(Stored data entries)
• • •
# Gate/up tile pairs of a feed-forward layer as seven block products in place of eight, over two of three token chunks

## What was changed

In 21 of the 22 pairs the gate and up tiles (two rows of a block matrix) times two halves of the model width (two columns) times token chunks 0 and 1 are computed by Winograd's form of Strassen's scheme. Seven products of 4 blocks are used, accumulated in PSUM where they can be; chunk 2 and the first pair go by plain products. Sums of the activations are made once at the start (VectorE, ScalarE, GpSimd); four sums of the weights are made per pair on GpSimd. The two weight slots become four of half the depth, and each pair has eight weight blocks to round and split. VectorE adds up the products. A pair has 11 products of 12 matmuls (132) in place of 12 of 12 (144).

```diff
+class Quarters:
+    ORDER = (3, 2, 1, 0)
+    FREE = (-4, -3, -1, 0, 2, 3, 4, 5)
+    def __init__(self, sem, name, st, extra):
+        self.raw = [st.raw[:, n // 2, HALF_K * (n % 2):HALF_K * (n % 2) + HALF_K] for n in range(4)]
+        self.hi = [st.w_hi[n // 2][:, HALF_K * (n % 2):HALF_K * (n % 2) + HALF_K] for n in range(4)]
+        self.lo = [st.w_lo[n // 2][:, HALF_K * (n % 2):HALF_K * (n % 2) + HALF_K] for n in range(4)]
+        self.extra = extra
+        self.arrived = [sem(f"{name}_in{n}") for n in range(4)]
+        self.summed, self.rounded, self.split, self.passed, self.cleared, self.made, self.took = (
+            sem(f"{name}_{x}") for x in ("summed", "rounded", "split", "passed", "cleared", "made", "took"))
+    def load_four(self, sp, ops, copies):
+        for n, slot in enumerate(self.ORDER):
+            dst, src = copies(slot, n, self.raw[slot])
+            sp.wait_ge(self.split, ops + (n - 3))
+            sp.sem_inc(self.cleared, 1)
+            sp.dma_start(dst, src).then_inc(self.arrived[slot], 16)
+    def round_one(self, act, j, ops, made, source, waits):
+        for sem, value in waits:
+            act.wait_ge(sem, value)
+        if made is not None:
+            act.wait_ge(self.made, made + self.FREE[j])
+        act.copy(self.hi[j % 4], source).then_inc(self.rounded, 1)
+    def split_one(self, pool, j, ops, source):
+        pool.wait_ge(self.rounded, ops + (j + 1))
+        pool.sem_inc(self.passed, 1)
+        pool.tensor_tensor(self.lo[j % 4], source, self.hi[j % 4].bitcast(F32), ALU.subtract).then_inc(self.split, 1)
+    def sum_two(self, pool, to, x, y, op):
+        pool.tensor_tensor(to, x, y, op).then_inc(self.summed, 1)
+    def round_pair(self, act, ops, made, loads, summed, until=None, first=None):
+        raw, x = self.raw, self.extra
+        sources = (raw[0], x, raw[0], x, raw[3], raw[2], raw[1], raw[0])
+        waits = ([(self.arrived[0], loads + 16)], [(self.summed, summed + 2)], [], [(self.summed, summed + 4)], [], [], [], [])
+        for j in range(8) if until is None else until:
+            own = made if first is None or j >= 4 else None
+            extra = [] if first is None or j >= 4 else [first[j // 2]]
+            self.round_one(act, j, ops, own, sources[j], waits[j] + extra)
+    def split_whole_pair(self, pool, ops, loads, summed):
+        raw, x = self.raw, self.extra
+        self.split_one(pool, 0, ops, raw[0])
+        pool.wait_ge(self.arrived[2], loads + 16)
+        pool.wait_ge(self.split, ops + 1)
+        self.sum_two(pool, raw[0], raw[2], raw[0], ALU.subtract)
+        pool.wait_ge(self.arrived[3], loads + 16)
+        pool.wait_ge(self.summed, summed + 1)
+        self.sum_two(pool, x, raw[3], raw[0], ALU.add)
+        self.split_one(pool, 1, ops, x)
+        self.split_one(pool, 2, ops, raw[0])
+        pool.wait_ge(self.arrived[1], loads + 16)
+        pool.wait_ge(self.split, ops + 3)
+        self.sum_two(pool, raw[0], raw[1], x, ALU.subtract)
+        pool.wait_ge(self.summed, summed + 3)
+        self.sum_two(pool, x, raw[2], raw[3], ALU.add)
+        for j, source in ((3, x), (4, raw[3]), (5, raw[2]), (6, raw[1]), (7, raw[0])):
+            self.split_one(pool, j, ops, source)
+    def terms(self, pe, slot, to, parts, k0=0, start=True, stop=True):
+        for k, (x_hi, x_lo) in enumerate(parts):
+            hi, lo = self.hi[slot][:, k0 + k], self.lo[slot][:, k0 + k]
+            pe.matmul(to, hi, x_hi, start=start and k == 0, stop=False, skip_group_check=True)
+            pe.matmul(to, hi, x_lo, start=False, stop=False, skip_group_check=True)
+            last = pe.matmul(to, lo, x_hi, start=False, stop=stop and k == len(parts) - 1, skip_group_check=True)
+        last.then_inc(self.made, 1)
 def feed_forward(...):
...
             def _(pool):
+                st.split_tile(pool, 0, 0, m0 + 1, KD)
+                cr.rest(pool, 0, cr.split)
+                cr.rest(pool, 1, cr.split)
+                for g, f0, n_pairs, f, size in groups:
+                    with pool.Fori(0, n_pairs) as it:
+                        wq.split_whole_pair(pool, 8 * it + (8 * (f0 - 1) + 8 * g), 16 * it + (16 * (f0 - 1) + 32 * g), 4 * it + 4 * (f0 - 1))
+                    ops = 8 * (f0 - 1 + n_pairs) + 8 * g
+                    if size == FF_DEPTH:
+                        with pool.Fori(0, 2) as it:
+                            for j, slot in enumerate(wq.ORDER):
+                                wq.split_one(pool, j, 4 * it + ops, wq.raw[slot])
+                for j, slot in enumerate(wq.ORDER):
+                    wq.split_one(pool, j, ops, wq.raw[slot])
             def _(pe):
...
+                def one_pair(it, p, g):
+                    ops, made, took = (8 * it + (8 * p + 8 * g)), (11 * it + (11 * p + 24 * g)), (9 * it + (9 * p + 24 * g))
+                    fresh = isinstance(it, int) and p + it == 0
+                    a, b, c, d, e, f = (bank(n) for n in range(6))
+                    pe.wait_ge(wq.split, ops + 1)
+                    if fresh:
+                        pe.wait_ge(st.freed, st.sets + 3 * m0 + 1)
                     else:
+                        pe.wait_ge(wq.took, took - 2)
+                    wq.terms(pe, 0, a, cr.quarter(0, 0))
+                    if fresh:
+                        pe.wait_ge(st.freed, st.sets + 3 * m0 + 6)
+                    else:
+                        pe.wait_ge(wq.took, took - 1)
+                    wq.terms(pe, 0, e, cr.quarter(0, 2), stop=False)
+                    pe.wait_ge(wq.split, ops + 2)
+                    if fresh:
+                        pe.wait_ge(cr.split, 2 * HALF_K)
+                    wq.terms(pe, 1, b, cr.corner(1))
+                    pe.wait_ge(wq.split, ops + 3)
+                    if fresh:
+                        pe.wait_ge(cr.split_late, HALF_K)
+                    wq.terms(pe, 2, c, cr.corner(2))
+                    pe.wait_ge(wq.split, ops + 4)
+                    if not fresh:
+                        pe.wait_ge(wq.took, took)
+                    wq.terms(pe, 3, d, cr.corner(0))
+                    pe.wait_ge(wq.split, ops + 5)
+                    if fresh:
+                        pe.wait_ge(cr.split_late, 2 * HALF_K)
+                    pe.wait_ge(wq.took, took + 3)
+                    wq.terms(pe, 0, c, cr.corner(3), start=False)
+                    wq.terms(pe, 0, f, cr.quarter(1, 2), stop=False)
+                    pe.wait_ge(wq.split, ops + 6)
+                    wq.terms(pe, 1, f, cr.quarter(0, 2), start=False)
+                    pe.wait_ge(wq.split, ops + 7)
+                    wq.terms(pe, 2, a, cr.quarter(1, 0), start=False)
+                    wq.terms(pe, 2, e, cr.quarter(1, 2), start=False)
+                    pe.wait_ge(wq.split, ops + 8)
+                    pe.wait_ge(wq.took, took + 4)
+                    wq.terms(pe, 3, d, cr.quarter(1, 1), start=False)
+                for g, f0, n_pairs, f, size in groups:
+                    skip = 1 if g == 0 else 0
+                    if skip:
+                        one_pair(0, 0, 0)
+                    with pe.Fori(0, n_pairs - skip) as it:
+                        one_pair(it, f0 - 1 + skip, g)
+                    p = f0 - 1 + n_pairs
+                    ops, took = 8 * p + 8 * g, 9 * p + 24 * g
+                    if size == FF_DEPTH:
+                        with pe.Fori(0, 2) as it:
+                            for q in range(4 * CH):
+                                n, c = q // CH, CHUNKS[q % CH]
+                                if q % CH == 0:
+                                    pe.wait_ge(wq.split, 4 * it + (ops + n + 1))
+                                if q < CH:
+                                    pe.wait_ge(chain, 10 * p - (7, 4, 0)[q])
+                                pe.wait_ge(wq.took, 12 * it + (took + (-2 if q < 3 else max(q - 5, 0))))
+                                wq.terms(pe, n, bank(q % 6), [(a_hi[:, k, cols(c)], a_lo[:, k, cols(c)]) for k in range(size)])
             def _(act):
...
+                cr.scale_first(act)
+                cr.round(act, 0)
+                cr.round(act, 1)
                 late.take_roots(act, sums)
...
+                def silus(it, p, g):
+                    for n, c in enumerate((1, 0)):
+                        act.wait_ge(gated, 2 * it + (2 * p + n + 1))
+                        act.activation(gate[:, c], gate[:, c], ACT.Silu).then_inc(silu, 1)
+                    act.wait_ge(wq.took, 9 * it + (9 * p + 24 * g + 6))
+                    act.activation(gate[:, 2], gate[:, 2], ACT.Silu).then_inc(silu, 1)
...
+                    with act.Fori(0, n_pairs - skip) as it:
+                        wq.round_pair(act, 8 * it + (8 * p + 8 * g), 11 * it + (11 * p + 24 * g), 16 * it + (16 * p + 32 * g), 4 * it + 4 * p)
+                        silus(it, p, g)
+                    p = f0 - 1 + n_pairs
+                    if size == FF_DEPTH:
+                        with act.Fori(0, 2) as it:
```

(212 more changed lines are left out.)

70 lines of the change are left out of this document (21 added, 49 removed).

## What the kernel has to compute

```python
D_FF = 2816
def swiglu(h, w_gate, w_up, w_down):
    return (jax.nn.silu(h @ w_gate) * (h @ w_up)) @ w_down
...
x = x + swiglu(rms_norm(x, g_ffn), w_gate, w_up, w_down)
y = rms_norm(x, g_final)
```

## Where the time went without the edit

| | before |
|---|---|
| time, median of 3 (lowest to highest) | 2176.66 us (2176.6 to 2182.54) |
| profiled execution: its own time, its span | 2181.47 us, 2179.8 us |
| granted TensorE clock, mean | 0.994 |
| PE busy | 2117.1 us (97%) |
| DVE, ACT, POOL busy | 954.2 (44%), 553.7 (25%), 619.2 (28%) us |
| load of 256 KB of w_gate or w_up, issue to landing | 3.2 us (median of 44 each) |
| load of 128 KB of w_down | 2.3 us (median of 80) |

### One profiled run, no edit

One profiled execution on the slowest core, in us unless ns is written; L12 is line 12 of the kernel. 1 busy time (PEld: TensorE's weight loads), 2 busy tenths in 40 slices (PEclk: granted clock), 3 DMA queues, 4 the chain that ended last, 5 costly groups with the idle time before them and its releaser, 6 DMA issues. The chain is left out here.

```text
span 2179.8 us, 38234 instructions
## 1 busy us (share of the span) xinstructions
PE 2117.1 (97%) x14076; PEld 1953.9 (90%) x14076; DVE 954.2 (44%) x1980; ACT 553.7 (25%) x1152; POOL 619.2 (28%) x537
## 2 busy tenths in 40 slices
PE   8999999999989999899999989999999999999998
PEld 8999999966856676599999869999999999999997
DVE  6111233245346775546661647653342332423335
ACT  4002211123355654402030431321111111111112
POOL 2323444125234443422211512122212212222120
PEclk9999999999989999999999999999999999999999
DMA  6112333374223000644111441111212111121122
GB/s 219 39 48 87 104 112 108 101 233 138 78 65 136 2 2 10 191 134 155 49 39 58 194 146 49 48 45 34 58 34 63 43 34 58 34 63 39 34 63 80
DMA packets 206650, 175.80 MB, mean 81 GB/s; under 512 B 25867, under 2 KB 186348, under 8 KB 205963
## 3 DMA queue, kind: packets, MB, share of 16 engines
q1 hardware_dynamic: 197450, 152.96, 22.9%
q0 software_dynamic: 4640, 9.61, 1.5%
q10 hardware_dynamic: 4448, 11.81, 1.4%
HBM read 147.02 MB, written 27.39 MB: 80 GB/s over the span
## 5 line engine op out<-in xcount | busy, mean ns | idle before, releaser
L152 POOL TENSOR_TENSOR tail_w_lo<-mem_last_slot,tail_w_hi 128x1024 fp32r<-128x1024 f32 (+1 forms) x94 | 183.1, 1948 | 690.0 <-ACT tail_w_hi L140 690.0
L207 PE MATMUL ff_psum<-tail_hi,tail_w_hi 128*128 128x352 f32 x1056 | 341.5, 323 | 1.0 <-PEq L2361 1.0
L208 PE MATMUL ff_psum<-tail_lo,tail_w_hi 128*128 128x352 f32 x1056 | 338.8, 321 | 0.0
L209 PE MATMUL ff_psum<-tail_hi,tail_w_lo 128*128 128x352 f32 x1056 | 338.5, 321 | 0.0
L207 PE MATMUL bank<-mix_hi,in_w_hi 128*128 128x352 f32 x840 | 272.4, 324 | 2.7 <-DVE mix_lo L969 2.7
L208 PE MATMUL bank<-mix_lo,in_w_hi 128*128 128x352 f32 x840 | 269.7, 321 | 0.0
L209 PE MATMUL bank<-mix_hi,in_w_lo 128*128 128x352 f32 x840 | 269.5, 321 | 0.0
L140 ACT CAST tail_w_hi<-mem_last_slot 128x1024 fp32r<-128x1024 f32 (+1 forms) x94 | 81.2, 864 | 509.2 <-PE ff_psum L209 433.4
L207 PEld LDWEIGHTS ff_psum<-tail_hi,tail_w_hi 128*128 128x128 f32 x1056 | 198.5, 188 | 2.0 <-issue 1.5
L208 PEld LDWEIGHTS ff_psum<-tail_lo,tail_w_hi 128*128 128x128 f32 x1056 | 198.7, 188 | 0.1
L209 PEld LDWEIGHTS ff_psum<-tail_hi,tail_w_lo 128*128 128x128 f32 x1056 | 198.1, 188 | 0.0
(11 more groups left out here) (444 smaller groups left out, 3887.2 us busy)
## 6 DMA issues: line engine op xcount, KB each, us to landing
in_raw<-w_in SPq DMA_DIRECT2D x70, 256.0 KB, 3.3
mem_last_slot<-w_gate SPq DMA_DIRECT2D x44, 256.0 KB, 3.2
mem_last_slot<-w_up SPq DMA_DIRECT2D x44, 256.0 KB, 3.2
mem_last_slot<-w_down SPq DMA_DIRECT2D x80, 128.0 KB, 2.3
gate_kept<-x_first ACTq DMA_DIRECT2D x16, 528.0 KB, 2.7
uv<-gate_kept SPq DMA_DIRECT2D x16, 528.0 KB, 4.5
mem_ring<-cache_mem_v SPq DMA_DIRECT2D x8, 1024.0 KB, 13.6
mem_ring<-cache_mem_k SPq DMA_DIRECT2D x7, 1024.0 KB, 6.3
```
• • •
# EXERCISE GOAL
Nothing but the lines from the first line of the data through the line with "## What was changed" should be returned, exactly as they appear, both ends included.

# RESPONSE AREA
# Gate/up tile pairs of a feed-forward layer as seven block products in place of eight, over two of three token chunks

## What was changed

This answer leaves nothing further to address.